ASSIGNMENT: Whichever lines of the entries hold the word "bank" should be identified and copied.

Dataset items:
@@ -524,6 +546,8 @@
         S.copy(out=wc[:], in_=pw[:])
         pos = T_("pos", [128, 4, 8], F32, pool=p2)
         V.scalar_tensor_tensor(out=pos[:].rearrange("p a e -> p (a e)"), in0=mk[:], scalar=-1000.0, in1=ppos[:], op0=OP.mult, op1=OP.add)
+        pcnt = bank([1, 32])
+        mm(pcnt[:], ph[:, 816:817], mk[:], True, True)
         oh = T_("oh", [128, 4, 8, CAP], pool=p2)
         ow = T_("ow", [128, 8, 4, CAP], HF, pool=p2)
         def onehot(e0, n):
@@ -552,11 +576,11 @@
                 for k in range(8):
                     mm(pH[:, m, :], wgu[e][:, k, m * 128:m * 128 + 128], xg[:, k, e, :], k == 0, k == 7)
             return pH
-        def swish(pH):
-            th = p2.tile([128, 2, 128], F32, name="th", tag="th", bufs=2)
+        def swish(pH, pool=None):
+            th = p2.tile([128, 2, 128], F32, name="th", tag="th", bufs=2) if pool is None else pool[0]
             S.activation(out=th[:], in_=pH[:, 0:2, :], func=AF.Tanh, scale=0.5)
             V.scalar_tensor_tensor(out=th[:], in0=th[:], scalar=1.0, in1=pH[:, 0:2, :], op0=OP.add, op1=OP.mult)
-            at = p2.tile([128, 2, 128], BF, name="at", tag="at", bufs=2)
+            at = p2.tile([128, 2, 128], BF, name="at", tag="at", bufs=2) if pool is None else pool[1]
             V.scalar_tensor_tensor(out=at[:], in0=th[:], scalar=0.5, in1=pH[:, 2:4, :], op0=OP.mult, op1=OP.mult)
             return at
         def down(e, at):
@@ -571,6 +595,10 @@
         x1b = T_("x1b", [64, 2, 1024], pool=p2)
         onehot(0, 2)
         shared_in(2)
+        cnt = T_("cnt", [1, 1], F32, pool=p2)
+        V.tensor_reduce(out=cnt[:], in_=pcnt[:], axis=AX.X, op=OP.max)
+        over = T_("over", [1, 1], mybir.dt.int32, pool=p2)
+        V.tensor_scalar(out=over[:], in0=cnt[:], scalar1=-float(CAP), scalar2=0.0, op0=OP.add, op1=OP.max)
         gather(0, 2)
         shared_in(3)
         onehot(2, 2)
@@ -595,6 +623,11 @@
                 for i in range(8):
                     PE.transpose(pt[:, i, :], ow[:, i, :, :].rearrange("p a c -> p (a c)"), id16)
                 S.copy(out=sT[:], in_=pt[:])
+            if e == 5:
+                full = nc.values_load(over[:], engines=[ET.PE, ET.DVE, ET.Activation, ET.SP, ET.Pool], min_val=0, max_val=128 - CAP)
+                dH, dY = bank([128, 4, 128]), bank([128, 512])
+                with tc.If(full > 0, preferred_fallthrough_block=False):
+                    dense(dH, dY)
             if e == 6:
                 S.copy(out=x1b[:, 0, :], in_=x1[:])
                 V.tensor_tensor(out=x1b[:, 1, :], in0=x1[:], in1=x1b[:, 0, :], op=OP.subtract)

TASK OUTPUT:
+        pcnt = bank([1, 32])
+                dH, dY = bank([128, 4, 128]), bank([128, 512])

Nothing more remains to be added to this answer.